Directions - Word for word, set down every line of the entries below from the line with "pe.wait_ge(xt_lo, (b *" to the line with "False, k == FC - 1)", including both, and no other line.

Data entries

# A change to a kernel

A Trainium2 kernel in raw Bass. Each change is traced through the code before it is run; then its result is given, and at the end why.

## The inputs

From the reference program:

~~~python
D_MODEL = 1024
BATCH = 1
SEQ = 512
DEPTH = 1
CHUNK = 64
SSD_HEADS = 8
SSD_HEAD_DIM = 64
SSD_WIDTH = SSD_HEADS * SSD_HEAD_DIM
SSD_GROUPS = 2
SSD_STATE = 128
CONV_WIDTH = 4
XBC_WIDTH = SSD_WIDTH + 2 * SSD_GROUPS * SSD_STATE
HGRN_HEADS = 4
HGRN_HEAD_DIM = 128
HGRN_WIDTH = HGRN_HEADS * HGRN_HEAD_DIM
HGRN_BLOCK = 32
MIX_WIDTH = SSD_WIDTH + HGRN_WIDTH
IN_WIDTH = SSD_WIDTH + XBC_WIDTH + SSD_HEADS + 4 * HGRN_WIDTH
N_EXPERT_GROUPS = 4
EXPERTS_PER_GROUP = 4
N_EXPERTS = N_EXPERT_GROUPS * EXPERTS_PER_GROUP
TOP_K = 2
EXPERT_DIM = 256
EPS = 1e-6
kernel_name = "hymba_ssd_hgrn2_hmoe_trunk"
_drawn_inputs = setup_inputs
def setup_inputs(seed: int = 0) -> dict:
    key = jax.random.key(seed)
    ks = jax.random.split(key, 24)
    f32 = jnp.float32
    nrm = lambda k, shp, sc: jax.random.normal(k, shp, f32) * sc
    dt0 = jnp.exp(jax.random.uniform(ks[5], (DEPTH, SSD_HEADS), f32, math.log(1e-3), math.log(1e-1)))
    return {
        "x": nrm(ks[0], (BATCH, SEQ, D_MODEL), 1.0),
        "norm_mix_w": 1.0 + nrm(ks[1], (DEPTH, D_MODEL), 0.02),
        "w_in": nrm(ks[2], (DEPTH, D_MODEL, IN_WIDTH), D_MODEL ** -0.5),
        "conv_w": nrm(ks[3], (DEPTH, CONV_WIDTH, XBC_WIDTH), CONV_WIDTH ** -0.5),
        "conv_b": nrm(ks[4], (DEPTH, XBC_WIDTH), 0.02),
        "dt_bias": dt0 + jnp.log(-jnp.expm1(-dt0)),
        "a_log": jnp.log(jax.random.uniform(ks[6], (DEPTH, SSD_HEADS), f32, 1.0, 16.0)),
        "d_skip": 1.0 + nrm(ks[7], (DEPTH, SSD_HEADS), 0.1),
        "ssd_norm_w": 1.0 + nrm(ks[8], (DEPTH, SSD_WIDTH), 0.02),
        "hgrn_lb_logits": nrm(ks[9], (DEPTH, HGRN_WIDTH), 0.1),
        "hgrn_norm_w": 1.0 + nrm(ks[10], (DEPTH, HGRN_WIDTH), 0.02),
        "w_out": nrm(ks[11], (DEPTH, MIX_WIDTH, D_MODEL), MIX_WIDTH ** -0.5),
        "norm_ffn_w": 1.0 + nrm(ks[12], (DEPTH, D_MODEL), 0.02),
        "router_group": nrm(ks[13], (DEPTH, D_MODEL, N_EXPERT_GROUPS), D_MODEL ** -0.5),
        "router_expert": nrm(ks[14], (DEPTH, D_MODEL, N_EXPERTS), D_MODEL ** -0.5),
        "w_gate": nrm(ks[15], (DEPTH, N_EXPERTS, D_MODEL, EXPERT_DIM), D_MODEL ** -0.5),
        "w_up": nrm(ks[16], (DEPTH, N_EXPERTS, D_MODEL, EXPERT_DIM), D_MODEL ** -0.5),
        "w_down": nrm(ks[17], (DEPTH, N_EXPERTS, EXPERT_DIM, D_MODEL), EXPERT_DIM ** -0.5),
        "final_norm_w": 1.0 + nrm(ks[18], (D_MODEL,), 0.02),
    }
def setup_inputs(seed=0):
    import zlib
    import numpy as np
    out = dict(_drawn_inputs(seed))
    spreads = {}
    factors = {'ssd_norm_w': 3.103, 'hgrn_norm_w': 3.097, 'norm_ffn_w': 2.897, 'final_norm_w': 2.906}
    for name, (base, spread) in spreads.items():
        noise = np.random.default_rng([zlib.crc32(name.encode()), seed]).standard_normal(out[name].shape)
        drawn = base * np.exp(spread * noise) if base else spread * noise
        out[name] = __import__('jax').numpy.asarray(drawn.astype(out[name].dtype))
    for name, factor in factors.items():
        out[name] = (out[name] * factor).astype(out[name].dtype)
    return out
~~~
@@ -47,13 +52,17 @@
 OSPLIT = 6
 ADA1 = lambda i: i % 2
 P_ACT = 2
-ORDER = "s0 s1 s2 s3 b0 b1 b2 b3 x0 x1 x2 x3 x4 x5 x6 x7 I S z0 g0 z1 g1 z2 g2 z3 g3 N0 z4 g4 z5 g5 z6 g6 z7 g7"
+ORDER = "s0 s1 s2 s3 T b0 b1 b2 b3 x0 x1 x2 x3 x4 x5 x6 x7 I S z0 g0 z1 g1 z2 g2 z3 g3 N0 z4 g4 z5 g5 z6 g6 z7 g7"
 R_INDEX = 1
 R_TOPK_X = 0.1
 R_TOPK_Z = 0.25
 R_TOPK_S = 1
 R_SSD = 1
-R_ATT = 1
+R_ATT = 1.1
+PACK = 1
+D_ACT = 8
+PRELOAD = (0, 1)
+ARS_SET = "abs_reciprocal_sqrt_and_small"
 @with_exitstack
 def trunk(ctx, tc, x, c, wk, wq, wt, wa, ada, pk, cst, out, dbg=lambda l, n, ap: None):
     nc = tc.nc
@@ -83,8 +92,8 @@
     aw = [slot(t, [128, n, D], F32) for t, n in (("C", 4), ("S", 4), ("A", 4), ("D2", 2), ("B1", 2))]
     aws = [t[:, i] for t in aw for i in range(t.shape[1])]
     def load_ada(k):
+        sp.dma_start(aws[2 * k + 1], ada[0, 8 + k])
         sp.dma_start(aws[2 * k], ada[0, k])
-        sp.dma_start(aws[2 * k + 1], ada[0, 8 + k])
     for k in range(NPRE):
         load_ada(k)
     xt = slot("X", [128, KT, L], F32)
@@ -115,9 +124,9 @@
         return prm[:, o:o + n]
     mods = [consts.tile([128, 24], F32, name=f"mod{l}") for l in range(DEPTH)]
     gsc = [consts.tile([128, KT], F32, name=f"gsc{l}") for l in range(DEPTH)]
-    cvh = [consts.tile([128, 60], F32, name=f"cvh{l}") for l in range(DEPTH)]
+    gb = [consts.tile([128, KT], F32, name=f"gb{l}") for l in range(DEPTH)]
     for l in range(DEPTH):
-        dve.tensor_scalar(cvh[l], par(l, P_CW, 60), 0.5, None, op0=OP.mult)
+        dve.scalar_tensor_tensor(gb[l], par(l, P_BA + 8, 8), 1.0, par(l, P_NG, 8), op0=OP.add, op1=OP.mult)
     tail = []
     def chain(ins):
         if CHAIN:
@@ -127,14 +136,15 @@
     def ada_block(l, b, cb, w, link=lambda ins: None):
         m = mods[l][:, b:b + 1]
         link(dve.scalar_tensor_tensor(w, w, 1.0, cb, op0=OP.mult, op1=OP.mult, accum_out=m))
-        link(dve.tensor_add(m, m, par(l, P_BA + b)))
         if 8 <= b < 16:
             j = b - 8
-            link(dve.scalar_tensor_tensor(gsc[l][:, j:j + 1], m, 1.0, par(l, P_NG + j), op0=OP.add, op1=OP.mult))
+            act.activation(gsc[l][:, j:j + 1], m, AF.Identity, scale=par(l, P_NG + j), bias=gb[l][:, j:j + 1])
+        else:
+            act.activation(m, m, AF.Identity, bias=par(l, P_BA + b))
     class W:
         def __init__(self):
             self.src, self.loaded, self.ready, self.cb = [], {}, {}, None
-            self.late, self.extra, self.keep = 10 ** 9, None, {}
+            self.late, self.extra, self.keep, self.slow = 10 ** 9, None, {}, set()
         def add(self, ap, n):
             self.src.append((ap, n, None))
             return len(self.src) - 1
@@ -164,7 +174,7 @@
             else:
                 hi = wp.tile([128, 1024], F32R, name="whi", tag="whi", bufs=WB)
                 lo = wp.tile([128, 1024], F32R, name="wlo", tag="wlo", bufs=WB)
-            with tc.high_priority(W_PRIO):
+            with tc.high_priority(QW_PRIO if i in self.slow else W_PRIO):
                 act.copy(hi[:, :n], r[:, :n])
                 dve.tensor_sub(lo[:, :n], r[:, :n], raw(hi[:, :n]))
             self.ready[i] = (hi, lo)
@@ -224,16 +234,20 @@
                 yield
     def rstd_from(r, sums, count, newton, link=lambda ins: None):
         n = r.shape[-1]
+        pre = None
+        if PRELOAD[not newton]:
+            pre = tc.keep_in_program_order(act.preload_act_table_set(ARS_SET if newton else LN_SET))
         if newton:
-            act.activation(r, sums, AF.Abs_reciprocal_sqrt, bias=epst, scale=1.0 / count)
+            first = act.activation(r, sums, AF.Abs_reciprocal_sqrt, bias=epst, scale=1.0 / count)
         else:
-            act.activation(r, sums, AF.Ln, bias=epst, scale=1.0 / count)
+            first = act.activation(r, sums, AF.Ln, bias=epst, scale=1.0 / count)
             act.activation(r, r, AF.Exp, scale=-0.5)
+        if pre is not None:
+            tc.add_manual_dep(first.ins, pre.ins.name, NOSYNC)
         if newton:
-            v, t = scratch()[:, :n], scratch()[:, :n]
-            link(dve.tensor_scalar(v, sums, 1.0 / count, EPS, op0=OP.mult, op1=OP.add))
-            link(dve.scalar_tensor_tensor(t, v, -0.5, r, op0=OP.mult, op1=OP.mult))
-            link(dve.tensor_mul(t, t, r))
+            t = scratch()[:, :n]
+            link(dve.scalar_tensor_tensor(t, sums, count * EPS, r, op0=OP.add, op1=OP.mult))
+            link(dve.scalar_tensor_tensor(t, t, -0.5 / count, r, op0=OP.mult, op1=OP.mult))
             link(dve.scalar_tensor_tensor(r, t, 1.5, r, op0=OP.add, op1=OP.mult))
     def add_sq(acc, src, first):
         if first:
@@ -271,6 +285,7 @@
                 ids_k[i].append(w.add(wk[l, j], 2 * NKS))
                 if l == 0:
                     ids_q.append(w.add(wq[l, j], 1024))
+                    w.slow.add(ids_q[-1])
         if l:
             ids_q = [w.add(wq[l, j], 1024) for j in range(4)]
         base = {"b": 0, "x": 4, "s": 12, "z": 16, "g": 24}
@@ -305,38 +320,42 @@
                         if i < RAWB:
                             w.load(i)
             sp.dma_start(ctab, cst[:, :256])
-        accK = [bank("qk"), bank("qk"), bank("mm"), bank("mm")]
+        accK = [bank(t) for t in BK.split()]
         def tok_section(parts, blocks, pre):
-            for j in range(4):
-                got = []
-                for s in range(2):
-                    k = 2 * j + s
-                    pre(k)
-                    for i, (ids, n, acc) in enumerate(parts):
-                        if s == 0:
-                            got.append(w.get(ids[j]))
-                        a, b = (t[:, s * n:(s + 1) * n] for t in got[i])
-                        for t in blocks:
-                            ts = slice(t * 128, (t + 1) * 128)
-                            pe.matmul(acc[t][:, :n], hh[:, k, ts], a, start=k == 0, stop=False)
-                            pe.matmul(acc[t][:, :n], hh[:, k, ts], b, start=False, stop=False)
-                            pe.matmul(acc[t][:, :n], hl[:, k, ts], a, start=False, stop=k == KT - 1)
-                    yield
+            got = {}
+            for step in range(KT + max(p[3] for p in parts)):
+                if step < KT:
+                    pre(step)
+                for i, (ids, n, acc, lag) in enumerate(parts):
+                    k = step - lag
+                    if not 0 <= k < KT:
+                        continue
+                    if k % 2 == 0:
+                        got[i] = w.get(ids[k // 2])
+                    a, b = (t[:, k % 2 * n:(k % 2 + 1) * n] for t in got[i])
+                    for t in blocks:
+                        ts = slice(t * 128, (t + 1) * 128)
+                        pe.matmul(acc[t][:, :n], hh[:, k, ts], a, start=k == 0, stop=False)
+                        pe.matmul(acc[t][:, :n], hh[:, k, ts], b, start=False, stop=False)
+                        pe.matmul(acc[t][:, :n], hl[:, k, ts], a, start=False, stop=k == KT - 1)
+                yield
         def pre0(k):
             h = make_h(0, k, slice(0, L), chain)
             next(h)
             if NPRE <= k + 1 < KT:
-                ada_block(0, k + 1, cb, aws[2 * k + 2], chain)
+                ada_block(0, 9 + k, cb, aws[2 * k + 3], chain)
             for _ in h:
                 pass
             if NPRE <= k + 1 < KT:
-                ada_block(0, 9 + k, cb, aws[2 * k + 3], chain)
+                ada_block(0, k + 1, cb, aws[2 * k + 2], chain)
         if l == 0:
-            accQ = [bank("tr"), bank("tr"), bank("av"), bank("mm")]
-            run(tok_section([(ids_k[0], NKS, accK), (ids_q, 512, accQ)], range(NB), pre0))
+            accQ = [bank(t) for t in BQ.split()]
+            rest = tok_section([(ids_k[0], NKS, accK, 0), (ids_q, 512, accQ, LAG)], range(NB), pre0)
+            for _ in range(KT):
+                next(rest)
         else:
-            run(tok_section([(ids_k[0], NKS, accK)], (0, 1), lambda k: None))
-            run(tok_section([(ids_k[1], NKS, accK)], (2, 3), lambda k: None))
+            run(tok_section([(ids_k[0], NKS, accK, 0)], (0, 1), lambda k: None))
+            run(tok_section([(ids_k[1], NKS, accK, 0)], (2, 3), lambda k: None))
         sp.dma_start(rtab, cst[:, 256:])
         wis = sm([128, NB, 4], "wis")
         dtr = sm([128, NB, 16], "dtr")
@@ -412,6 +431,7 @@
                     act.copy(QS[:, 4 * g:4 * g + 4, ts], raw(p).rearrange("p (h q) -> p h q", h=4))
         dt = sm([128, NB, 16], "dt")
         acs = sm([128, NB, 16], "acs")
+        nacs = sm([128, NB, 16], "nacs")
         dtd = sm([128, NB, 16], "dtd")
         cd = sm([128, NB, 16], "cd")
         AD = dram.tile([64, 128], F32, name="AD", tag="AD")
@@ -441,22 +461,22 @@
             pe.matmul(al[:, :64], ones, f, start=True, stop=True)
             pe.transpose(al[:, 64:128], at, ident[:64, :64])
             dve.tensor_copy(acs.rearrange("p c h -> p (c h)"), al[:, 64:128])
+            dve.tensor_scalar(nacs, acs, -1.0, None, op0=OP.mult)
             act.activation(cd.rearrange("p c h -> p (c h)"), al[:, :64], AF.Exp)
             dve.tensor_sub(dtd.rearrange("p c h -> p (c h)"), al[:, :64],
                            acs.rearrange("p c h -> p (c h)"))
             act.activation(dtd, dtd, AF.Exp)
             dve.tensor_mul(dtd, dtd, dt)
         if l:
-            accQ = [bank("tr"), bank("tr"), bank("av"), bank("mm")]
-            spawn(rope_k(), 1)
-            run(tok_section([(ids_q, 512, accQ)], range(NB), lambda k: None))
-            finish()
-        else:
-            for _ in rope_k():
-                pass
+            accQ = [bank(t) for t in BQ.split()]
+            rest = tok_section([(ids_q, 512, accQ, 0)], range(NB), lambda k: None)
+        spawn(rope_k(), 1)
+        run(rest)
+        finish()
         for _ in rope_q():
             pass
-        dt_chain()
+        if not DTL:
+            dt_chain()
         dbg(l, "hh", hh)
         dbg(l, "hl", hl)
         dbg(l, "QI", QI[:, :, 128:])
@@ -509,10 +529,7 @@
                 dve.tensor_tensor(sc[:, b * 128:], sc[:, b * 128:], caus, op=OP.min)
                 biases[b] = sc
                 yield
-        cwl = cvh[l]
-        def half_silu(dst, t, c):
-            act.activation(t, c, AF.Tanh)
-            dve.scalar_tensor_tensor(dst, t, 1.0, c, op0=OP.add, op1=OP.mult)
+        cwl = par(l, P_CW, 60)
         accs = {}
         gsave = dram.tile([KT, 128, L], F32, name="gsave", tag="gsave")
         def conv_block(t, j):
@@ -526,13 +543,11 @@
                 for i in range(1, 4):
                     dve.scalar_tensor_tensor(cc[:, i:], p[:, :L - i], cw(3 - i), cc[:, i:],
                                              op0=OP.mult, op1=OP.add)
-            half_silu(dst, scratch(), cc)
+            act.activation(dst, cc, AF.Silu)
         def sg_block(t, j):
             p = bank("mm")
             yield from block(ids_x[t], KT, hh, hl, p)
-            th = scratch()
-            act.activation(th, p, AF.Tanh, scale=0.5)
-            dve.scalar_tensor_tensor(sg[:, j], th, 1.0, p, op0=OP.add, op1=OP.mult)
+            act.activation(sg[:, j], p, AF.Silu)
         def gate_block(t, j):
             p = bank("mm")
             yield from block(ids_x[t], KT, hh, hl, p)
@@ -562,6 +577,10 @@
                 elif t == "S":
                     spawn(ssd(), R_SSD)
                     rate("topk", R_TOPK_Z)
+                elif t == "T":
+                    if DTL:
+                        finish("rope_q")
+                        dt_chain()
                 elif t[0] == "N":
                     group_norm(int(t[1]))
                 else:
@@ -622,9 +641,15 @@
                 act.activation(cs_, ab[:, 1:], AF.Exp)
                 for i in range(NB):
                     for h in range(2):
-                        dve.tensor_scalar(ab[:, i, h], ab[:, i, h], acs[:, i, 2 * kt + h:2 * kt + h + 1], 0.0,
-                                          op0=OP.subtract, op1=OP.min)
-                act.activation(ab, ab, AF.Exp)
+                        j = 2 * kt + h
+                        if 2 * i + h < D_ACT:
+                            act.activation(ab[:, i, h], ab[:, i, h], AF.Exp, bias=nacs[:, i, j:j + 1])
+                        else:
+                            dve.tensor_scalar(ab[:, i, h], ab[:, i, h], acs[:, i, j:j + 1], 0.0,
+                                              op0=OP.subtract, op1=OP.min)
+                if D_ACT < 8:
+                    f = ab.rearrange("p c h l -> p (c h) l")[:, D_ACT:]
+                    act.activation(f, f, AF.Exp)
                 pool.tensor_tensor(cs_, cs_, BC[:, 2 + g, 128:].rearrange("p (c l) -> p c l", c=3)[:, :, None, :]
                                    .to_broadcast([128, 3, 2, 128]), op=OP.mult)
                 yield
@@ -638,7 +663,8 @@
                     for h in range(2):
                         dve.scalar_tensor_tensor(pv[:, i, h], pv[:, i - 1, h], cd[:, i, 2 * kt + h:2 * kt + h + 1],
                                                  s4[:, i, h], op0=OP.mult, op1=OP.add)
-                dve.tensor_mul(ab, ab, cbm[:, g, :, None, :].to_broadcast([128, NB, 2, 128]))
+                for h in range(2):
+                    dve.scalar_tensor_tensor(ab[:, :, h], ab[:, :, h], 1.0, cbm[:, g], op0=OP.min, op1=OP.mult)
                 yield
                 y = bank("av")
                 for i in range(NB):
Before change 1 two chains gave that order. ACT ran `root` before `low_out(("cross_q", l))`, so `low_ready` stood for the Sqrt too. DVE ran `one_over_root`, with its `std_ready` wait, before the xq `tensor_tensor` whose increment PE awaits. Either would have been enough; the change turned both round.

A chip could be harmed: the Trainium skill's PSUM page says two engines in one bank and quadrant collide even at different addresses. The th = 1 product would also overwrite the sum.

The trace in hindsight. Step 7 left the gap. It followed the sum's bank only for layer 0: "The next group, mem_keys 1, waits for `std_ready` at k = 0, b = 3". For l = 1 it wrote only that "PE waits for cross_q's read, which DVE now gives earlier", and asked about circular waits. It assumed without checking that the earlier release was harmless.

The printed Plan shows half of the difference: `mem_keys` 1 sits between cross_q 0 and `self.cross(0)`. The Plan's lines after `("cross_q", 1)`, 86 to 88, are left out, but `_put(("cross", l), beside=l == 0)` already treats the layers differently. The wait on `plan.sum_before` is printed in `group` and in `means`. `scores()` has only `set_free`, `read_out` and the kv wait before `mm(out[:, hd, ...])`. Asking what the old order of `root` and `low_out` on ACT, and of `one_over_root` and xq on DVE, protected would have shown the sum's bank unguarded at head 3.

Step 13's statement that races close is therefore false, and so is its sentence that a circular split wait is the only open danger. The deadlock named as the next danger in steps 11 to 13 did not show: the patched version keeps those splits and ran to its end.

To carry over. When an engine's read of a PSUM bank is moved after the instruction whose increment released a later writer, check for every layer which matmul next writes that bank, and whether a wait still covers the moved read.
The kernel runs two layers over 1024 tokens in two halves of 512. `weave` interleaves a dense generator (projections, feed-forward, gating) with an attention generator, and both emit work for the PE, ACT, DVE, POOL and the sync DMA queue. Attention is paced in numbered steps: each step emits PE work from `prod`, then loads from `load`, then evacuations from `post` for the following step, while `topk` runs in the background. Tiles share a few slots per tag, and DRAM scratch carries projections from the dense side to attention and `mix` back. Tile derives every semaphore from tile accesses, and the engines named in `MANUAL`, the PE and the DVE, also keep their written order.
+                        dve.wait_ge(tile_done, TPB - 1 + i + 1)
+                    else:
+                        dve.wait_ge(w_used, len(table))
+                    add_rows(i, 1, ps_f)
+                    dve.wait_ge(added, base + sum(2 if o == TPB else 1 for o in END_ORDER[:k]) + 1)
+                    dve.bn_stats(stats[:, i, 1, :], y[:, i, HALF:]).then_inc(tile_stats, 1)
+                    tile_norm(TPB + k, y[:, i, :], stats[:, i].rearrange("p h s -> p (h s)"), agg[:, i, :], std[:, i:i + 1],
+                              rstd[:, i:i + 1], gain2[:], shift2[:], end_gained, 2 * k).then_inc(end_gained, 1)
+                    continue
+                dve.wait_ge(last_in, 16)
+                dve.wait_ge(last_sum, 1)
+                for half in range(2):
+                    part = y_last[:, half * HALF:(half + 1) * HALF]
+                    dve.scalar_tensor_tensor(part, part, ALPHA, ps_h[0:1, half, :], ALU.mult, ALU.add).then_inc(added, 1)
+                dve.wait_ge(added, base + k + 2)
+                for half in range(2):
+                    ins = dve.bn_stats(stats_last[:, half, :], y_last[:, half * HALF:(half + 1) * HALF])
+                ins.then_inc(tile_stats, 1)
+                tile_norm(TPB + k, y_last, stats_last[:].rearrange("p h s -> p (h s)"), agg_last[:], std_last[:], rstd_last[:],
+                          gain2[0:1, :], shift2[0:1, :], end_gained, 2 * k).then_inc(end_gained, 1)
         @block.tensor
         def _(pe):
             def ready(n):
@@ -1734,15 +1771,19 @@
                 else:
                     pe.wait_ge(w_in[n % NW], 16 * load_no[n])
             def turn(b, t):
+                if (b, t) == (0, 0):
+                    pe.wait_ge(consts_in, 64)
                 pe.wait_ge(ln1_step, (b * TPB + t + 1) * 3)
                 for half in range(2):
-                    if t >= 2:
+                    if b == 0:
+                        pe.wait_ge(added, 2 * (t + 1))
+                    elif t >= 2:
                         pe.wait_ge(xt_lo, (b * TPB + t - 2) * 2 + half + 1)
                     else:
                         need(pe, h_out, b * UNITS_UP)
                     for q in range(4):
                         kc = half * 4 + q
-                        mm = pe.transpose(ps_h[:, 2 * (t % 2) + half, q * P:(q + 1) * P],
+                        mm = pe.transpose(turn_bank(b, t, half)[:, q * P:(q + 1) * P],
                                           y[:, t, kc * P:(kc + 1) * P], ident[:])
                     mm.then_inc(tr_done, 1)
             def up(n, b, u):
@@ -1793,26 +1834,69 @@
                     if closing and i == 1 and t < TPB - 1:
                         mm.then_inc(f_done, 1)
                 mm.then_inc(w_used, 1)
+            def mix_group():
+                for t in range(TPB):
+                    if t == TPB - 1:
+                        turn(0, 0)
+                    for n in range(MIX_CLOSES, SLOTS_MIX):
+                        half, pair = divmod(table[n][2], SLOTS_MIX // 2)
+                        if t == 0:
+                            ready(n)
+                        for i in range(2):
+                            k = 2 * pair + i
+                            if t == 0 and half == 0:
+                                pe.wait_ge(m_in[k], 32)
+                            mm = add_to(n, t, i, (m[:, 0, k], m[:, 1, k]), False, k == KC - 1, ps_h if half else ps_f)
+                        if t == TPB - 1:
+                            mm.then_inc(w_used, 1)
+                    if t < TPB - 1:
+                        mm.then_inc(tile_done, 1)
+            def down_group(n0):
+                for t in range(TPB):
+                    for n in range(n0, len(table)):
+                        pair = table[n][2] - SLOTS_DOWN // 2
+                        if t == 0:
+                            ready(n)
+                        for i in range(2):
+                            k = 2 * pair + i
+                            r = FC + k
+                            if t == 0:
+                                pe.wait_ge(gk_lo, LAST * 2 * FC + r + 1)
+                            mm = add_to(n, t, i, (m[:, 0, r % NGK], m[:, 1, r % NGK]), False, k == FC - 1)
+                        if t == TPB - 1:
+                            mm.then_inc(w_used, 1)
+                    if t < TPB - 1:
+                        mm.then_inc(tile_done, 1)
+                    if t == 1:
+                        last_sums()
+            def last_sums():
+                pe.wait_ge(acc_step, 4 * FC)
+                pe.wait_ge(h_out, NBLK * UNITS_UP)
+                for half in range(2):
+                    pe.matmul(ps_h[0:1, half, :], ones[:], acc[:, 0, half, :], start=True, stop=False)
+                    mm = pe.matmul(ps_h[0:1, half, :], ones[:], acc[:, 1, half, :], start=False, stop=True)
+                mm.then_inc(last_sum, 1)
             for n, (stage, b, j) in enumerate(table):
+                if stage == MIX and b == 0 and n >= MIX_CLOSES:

Response for this exercise -
                         pe.wait_ge(xt_lo, (b * TPB + t - 2) * 2 + half + 1)
                     else:
                         need(pe, h_out, b * UNITS_UP)
                     for q in range(4):
                         kc = half * 4 + q
-                        mm = pe.transpose(ps_h[:, 2 * (t % 2) + half, q * P:(q + 1) * P],
+                        mm = pe.transpose(turn_bank(b, t, half)[:, q * P:(q + 1) * P],
                                           y[:, t, kc * P:(kc + 1) * P], ident[:])
                     mm.then_inc(tr_done, 1)
             def up(n, b, u):
@@ -1793,26 +1834,69 @@
                     if closing and i == 1 and t < TPB - 1:
                         mm.then_inc(f_done, 1)
                 mm.then_inc(w_used, 1)
+            def mix_group():
+                for t in range(TPB):
+                    if t == TPB - 1:
+                        turn(0, 0)
+                    for n in range(MIX_CLOSES, SLOTS_MIX):
+                        half, pair = divmod(table[n][2], SLOTS_MIX // 2)
+                        if t == 0:
+                            ready(n)
+                        for i in range(2):
+                            k = 2 * pair + i
+                            if t == 0 and half == 0:
+                                pe.wait_ge(m_in[k], 32)
+                            mm = add_to(n, t, i, (m[:, 0, k], m[:, 1, k]), False, k == KC - 1, ps_h if half else ps_f)
+                        if t == TPB - 1:
+                            mm.then_inc(w_used, 1)
+                    if t < TPB - 1:
+                        mm.then_inc(tile_done, 1)
+            def down_group(n0):
+                for t in range(TPB):
+                    for n in range(n0, len(table)):
+                        pair = table[n][2] - SLOTS_DOWN // 2
+                        if t == 0:
+                            ready(n)
+                        for i in range(2):
+                            k = 2 * pair + i
+                            r = FC + k
+                            if t == 0:
+                                pe.wait_ge(gk_lo, LAST * 2 * FC + r + 1)
+                            mm = add_to(n, t, i, (m[:, 0, r % NGK], m[:, 1, r % NGK]), False, k == FC - 1)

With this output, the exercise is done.